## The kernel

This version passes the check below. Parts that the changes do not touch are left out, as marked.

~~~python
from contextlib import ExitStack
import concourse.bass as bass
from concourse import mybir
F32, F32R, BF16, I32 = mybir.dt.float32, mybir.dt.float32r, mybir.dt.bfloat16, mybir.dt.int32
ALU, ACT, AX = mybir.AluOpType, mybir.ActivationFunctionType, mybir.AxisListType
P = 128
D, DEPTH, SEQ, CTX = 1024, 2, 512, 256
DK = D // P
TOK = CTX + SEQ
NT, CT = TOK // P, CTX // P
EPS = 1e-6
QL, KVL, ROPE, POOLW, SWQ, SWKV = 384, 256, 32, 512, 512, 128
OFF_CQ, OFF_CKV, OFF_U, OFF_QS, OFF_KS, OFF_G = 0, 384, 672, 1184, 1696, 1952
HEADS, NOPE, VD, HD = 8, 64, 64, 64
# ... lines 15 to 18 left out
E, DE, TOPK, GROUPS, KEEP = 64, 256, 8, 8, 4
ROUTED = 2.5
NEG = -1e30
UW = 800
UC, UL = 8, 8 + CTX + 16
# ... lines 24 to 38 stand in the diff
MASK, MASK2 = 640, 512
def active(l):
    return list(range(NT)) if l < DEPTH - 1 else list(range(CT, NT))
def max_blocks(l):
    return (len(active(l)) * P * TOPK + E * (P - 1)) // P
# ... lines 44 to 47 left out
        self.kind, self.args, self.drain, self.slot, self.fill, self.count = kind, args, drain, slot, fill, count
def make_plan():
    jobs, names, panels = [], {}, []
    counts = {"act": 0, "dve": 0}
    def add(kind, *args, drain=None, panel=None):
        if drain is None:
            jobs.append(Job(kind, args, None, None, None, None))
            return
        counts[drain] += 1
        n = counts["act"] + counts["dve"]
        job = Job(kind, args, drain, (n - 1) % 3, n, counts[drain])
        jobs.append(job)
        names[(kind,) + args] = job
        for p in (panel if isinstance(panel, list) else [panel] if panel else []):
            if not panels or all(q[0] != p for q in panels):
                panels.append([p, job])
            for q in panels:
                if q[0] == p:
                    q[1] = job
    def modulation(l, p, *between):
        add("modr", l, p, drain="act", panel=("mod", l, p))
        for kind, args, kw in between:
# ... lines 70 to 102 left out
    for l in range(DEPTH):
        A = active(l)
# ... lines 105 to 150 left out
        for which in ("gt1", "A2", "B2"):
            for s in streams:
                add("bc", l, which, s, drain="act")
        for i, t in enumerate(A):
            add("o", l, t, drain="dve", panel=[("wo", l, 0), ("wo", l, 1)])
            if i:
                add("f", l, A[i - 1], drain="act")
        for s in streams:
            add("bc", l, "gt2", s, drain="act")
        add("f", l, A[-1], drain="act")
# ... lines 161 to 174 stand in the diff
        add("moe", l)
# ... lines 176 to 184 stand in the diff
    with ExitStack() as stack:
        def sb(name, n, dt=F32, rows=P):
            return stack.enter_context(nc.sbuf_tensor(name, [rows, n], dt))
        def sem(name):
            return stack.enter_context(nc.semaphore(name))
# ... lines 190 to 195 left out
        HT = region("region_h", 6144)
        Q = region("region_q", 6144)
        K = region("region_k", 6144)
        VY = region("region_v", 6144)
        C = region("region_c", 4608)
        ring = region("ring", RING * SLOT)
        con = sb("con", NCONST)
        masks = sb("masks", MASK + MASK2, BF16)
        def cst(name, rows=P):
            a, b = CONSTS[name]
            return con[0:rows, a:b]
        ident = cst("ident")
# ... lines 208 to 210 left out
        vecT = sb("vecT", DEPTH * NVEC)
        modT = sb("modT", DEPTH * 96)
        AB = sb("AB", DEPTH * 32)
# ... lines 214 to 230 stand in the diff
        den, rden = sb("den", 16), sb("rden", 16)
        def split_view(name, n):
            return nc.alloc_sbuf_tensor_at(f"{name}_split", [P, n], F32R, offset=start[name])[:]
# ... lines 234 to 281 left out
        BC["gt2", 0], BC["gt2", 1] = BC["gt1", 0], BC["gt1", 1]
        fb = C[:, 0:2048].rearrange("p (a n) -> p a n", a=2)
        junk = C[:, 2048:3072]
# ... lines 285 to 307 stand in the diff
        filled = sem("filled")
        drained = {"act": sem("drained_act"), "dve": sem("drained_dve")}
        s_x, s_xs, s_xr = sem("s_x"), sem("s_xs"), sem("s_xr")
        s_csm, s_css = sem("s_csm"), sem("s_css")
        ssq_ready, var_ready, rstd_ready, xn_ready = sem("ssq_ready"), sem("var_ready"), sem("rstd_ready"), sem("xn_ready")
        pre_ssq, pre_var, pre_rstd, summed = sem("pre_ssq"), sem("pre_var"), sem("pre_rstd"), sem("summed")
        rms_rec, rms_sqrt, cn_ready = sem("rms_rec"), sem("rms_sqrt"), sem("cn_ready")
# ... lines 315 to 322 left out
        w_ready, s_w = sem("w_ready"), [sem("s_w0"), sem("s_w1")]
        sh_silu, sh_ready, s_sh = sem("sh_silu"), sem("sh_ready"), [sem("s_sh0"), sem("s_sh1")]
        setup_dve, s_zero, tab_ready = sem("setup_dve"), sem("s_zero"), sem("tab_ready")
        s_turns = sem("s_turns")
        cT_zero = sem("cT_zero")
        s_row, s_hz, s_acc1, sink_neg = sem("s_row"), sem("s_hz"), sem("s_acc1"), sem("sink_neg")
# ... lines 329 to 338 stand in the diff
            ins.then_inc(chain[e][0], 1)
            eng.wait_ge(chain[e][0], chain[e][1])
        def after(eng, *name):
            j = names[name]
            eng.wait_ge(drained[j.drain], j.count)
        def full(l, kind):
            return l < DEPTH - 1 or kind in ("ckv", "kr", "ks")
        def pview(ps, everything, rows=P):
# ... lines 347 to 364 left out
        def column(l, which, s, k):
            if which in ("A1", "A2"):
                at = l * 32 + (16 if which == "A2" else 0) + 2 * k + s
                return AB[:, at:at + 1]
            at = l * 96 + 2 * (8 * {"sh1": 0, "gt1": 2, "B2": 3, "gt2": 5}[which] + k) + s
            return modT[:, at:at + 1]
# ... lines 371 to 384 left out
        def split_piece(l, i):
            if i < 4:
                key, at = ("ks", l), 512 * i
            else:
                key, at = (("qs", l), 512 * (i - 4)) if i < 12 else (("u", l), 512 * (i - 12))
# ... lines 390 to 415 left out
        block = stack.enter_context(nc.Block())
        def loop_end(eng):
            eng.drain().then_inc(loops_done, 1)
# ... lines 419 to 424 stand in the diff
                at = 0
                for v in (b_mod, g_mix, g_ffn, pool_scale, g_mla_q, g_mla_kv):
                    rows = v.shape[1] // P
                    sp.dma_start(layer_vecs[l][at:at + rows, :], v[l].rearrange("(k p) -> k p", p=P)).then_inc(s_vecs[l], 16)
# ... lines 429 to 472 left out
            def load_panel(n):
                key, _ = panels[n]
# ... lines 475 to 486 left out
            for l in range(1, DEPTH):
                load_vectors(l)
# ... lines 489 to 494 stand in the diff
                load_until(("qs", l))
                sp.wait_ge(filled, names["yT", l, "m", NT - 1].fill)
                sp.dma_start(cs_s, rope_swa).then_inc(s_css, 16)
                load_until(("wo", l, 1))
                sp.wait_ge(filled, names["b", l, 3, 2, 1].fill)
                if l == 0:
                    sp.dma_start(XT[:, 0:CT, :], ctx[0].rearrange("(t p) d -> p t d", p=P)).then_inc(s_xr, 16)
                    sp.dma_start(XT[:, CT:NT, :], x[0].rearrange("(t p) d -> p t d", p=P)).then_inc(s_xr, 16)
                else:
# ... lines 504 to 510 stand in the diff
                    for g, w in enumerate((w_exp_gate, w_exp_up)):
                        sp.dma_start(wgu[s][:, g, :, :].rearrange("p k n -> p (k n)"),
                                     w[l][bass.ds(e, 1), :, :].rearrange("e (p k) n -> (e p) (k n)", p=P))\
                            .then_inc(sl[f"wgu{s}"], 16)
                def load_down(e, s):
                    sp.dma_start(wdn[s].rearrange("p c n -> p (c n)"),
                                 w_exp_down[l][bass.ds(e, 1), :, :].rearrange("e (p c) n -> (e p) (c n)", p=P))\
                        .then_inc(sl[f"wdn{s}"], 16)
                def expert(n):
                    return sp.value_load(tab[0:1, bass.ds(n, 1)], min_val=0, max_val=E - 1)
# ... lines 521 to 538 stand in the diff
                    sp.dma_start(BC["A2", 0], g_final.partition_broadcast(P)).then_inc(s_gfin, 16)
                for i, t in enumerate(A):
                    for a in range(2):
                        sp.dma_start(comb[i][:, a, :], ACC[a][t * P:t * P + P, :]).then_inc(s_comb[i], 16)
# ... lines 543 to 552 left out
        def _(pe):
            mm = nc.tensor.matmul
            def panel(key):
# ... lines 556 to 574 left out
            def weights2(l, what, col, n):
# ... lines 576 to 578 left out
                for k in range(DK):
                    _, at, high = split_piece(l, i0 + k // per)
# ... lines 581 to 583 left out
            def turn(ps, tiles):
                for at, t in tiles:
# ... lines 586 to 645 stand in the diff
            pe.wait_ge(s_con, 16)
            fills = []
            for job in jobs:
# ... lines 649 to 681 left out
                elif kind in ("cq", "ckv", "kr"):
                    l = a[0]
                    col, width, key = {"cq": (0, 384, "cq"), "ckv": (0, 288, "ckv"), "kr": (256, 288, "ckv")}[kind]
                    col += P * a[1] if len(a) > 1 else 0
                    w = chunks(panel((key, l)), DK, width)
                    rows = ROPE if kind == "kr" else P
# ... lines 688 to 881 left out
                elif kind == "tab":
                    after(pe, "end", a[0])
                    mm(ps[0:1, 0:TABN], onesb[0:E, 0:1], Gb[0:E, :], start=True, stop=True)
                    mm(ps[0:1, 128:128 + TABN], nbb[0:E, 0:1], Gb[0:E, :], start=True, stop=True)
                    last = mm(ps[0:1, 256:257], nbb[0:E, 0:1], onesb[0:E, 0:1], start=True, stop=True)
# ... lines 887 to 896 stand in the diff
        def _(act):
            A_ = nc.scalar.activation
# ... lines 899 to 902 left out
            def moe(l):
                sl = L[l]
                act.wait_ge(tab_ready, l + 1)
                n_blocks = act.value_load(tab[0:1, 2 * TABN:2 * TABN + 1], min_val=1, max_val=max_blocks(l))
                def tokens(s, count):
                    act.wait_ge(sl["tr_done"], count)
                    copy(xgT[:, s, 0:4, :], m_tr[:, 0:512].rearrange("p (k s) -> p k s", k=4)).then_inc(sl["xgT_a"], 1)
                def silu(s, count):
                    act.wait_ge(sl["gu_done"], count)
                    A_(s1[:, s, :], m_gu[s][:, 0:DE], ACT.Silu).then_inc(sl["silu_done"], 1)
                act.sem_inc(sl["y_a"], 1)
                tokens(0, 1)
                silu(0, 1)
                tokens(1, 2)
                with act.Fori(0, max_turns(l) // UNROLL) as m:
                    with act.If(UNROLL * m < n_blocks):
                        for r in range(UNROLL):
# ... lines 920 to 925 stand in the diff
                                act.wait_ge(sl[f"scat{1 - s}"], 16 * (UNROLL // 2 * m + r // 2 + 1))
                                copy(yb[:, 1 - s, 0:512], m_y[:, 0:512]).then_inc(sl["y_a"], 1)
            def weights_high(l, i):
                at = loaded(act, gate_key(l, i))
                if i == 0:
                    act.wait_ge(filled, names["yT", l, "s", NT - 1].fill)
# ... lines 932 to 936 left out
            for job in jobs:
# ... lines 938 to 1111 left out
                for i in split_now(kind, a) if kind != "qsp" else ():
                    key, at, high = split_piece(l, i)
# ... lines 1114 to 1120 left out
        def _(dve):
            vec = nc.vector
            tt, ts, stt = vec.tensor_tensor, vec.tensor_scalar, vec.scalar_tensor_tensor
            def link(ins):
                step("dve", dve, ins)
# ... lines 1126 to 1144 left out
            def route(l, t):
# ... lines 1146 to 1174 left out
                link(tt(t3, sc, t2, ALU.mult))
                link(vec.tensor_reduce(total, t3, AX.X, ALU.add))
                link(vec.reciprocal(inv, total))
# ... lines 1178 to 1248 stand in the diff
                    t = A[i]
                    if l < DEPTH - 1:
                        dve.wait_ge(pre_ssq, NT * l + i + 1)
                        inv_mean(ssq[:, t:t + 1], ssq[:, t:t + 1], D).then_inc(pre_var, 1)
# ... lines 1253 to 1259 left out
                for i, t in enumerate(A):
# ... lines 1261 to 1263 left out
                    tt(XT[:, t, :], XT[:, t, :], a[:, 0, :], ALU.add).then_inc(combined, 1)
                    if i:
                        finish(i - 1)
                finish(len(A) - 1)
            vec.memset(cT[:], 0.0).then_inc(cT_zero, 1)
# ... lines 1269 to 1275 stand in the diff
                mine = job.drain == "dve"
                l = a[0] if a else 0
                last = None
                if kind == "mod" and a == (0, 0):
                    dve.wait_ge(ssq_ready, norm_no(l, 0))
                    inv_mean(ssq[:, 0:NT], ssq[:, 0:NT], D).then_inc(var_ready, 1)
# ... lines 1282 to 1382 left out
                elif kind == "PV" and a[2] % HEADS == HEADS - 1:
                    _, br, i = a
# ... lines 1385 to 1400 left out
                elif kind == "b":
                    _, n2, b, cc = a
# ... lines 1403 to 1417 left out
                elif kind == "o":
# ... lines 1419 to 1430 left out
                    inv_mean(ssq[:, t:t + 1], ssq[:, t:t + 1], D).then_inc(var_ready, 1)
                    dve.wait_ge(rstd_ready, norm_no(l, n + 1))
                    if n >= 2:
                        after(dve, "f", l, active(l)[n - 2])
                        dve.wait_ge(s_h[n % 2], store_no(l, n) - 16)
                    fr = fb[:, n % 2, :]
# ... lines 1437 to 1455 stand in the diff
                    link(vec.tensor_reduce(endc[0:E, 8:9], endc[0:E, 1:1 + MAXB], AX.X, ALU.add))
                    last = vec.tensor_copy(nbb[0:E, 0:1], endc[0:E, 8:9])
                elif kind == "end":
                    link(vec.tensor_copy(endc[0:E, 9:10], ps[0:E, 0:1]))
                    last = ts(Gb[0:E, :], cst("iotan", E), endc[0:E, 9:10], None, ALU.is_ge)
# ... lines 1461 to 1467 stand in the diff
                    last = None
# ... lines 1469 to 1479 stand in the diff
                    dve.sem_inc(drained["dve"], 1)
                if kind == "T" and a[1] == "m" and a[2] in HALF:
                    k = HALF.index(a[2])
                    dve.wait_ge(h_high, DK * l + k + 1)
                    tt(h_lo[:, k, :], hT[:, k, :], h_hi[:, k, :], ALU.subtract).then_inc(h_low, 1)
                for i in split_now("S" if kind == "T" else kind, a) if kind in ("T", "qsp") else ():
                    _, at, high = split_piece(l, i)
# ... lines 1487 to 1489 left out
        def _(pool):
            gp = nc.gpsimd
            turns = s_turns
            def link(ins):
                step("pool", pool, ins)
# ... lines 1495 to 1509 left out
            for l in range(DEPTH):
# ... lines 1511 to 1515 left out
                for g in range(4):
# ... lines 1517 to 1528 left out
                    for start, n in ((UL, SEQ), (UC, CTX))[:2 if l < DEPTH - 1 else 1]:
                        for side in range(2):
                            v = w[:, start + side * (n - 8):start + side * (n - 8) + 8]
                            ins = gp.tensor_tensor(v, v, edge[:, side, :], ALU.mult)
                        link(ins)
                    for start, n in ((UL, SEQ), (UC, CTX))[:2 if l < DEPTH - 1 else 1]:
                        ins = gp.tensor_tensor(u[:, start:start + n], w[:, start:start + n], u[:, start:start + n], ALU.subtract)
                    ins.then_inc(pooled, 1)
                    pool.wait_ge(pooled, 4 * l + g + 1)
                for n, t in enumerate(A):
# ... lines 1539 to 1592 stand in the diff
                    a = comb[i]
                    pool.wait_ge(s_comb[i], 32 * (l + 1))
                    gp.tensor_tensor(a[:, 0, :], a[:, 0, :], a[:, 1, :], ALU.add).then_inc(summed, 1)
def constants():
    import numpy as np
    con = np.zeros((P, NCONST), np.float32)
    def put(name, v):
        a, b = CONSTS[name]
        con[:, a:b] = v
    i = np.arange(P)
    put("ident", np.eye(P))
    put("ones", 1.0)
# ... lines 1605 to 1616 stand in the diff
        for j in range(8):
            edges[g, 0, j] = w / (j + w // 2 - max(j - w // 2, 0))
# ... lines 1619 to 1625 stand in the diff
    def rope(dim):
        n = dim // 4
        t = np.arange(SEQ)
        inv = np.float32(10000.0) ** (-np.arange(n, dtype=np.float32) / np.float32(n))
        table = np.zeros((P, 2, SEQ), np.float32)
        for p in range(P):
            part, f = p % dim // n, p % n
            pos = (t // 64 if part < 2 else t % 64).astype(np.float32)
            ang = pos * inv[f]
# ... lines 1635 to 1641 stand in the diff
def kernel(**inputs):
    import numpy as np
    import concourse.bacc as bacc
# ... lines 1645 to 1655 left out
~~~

--

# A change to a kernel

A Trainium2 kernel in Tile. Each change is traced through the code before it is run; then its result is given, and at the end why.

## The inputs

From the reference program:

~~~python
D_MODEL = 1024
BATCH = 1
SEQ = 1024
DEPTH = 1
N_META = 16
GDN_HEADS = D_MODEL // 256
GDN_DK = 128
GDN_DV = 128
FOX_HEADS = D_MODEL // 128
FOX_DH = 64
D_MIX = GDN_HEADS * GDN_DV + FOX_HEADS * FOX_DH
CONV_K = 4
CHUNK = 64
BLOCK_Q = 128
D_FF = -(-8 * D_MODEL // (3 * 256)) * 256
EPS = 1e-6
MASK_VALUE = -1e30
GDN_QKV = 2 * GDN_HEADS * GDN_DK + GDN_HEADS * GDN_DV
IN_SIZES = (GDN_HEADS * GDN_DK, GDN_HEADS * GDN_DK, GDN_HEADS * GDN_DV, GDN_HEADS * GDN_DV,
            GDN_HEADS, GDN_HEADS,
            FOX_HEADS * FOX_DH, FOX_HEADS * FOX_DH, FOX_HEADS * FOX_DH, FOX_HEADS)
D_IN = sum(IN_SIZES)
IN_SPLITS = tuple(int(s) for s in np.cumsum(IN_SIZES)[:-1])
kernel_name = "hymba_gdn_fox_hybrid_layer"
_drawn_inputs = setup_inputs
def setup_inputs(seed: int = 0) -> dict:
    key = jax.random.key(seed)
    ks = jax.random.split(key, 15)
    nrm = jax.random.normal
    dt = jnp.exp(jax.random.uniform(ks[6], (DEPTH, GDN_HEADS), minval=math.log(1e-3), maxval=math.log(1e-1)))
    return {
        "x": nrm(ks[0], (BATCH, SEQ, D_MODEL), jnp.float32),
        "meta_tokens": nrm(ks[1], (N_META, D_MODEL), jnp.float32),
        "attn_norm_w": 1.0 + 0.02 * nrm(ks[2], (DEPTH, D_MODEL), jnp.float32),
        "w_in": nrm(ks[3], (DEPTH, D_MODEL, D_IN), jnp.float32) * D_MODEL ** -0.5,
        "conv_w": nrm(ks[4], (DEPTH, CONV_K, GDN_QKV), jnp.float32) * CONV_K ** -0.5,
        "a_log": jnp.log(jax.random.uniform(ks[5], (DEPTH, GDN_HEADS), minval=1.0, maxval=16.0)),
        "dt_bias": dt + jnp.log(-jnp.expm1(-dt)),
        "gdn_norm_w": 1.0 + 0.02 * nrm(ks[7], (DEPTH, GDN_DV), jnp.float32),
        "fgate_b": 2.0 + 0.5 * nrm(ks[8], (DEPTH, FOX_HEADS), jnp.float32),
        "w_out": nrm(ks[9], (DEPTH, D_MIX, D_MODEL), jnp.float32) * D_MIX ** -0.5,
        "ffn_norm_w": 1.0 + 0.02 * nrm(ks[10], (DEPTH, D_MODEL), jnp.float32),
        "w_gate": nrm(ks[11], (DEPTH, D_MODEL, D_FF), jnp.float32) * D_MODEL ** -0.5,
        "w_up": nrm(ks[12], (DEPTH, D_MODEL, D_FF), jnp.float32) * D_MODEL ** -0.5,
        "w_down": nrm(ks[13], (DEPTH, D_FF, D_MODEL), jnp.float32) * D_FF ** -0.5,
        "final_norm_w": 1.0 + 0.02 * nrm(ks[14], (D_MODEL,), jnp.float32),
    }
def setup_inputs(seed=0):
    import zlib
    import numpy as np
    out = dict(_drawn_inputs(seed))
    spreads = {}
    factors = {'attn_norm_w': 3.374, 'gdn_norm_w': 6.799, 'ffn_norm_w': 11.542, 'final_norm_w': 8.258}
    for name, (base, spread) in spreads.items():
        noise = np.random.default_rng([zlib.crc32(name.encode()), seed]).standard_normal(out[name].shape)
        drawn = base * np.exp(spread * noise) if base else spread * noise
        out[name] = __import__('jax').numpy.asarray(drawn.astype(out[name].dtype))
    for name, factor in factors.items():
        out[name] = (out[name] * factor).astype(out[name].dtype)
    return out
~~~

Exercise:
For each line in the material above that contains the string "drained", make a copy.

Solution for this task:
        drained = {"act": sem("drained_act"), "dve": sem("drained_dve")}
            eng.wait_ge(drained[j.drain], j.count)
                    dve.sem_inc(drained["dve"], 1)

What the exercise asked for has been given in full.